Saved entries:
......
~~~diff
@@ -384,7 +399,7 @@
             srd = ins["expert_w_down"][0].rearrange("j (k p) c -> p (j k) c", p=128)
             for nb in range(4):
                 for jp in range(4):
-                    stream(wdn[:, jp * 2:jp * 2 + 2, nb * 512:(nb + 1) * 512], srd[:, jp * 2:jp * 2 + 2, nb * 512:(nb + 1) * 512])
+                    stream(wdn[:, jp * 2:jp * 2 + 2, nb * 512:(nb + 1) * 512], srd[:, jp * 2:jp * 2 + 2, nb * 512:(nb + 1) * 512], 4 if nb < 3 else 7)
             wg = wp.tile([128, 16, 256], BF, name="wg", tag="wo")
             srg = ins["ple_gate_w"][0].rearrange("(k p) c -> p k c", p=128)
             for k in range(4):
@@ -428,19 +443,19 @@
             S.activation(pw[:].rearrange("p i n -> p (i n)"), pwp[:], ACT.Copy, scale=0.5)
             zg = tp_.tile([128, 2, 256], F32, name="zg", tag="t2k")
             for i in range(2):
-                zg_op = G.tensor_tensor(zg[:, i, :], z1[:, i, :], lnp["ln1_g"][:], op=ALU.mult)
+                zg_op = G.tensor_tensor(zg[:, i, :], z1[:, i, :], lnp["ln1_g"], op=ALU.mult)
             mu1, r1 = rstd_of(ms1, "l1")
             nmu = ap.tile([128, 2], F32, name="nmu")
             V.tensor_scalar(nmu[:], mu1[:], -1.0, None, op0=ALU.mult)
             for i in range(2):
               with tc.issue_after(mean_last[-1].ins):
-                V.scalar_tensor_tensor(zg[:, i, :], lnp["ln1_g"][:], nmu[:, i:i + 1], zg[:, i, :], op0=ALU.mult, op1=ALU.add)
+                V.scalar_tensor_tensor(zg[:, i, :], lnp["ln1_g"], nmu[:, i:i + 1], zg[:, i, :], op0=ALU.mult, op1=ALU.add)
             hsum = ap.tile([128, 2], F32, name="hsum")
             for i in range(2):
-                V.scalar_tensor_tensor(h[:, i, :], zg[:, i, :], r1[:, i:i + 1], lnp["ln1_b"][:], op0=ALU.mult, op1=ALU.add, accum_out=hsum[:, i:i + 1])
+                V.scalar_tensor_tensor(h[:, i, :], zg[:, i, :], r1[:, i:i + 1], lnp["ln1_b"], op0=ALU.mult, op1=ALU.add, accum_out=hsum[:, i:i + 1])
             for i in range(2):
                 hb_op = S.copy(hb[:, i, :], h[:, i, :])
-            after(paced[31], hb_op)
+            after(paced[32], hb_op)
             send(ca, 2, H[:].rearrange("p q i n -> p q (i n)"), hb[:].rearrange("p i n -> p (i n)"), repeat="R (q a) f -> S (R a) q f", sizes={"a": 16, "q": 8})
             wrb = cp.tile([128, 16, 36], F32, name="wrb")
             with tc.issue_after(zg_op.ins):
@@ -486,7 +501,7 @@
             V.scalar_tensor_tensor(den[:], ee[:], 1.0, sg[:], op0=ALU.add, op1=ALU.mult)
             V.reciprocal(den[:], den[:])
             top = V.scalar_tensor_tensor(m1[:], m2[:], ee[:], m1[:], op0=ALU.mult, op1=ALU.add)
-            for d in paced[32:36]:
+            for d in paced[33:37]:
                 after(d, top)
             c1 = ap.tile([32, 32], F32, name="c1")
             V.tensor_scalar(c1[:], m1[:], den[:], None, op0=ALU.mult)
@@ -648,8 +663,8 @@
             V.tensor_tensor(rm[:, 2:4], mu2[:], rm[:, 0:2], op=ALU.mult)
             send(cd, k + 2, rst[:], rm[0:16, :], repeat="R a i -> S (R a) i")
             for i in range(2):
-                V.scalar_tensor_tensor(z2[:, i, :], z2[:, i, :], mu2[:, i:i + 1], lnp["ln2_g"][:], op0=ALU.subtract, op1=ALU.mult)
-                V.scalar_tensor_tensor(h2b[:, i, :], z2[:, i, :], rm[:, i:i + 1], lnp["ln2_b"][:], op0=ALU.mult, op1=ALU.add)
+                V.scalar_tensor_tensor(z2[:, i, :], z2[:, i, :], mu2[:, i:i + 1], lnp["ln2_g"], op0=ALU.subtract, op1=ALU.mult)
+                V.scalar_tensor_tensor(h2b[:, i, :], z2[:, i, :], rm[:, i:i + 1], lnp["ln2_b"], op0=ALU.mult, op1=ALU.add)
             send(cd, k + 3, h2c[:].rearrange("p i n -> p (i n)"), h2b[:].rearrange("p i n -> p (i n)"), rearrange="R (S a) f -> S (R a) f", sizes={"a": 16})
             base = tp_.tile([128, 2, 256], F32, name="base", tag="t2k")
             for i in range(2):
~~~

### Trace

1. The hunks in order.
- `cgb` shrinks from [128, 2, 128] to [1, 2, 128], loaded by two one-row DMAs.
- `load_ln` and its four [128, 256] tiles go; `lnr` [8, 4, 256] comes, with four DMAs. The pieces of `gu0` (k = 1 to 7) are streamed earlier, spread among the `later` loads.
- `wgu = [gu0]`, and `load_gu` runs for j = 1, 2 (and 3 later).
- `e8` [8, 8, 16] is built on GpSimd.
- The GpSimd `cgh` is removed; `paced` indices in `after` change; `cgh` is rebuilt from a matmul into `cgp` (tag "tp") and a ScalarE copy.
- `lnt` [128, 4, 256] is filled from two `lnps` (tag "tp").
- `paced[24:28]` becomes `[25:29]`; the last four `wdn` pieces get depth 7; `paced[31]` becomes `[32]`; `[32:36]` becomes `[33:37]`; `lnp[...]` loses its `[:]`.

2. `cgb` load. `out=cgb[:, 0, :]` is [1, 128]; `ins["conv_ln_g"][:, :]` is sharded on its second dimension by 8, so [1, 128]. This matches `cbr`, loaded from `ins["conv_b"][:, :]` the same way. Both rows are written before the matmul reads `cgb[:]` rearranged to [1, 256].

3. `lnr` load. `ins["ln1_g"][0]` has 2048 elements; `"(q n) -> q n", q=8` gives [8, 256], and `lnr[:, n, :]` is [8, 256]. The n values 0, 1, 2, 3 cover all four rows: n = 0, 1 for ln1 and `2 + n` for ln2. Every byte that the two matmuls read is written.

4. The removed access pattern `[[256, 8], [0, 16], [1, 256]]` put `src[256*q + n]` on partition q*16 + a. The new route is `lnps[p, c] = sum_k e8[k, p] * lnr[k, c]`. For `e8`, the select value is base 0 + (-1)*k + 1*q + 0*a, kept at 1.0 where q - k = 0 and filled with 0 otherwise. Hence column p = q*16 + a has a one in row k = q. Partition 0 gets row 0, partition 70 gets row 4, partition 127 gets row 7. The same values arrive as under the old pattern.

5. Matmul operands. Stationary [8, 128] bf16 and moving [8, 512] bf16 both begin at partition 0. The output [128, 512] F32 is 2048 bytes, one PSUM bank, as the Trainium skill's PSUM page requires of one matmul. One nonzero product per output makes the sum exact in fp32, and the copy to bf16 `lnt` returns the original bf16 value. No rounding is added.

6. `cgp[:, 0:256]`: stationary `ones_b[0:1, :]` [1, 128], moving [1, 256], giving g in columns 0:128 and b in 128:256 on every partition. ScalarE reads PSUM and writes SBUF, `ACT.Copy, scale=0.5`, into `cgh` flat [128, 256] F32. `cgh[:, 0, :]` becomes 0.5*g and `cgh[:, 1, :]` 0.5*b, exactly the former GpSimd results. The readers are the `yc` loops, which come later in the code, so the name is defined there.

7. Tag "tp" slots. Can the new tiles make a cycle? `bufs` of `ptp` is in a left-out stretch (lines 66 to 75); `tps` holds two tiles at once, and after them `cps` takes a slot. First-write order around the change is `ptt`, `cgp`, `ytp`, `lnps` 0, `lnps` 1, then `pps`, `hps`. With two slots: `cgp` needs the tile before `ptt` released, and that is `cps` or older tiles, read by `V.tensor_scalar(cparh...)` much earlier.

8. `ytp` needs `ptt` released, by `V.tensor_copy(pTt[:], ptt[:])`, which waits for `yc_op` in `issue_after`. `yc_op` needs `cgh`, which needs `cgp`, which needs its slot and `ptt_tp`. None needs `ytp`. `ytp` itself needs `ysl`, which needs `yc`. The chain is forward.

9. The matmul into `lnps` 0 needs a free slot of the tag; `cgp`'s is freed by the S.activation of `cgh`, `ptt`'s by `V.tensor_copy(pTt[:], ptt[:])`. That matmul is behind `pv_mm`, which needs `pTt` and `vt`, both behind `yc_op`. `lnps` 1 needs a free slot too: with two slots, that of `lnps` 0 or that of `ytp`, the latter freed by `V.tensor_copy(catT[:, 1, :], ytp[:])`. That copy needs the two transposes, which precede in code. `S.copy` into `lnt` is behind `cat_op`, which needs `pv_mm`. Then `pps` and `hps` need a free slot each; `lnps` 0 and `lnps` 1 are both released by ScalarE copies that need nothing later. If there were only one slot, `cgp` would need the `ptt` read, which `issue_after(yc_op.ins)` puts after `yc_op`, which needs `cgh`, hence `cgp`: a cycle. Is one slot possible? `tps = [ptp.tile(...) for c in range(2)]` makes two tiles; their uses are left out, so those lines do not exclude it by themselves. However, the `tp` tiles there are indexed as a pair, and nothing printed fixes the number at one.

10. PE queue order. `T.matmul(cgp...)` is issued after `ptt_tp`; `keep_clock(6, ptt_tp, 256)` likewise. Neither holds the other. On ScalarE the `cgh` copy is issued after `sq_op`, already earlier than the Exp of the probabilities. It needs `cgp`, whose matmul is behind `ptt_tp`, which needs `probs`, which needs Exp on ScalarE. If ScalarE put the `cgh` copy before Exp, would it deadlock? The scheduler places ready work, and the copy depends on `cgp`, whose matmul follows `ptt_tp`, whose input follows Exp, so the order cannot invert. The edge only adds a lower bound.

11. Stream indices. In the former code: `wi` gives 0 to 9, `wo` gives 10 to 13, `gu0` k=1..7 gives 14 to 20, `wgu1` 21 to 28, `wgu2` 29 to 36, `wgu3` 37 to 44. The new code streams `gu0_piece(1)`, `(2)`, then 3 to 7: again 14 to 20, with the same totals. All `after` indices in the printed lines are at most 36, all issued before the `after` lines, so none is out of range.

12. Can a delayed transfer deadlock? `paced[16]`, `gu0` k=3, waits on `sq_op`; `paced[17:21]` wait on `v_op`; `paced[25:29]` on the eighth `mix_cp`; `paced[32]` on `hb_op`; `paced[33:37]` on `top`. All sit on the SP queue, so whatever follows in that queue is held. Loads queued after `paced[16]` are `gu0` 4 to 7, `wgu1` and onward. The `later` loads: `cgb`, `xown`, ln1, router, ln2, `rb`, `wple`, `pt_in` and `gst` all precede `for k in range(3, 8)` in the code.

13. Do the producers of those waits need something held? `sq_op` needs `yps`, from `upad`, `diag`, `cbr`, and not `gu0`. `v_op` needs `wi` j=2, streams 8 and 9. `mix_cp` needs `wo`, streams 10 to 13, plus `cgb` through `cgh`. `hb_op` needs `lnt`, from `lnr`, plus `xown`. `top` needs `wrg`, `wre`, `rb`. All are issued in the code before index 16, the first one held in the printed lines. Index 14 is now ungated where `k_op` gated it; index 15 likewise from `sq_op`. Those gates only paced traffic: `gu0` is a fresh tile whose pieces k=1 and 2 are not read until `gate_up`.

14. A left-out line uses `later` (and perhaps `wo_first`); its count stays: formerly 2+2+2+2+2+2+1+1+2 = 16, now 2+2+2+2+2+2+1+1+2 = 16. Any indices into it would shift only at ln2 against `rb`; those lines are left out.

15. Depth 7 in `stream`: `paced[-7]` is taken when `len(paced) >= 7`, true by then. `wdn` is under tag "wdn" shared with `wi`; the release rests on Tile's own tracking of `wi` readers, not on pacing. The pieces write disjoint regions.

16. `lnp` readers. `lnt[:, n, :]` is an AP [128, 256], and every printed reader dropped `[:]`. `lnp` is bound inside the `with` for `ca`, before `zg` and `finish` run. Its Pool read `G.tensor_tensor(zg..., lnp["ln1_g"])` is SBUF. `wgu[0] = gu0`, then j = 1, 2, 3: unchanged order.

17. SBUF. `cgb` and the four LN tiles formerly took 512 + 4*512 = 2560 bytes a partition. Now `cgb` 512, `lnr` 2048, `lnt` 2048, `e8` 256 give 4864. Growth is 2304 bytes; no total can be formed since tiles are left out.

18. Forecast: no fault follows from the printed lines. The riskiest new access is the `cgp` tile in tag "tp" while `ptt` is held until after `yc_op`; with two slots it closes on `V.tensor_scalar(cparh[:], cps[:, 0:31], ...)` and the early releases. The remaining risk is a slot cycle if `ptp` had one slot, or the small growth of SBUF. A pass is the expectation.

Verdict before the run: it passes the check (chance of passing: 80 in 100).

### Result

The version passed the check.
......
Assigned task: After locating the line holding "1. The hunks in order." above, output exactly that line and every line after it through the line holding "5. Matmul operands.". Include nothing else.

Result:
1. The hunks in order.
- `cgb` shrinks from [128, 2, 128] to [1, 2, 128], loaded by two one-row DMAs.
- `load_ln` and its four [128, 256] tiles go; `lnr` [8, 4, 256] comes, with four DMAs. The pieces of `gu0` (k = 1 to 7) are streamed earlier, spread among the `later` loads.
- `wgu = [gu0]`, and `load_gu` runs for j = 1, 2 (and 3 later).
- `e8` [8, 8, 16] is built on GpSimd.
- The GpSimd `cgh` is removed; `paced` indices in `after` change; `cgh` is rebuilt from a matmul into `cgp` (tag "tp") and a ScalarE copy.
- `lnt` [128, 4, 256] is filled from two `lnps` (tag "tp").
- `paced[24:28]` becomes `[25:29]`; the last four `wdn` pieces get depth 7; `paced[31]` becomes `[32]`; `[32:36]` becomes `[33:37]`; `lnp[...]` loses its `[:]`.

2. `cgb` load. `out=cgb[:, 0, :]` is [1, 128]; `ins["conv_ln_g"][:, :]` is sharded on its second dimension by 8, so [1, 128]. This matches `cbr`, loaded from `ins["conv_b"][:, :]` the same way. Both rows are written before the matmul reads `cgb[:]` rearranged to [1, 256].

3. `lnr` load. `ins["ln1_g"][0]` has 2048 elements; `"(q n) -> q n", q=8` gives [8, 256], and `lnr[:, n, :]` is [8, 256]. The n values 0, 1, 2, 3 cover all four rows: n = 0, 1 for ln1 and `2 + n` for ln2. Every byte that the two matmuls read is written.

4. The removed access pattern `[[256, 8], [0, 16], [1, 256]]` put `src[256*q + n]` on partition q*16 + a. The new route is `lnps[p, c] = sum_k e8[k, p] * lnr[k, c]`. For `e8`, the select value is base 0 + (-1)*k + 1*q + 0*a, kept at 1.0 where q - k = 0 and filled with 0 otherwise. Hence column p = q*16 + a has a one in row k = q. Partition 0 gets row 0, partition 70 gets row 4, partition 127 gets row 7. The same values arrive as under the old pattern.

5. Matmul operands. Stationary [8, 128] bf16 and moving [8, 512] bf16 both begin at partition 0. The output [128, 512] F32 is 2048 bytes, one PSUM bank, as the Trainium skill's PSUM page requires of one matmul. One nonzero product per output makes the sum exact in fp32, and the copy to bf16 `lnt` returns the original bf16 value. No rounding is added.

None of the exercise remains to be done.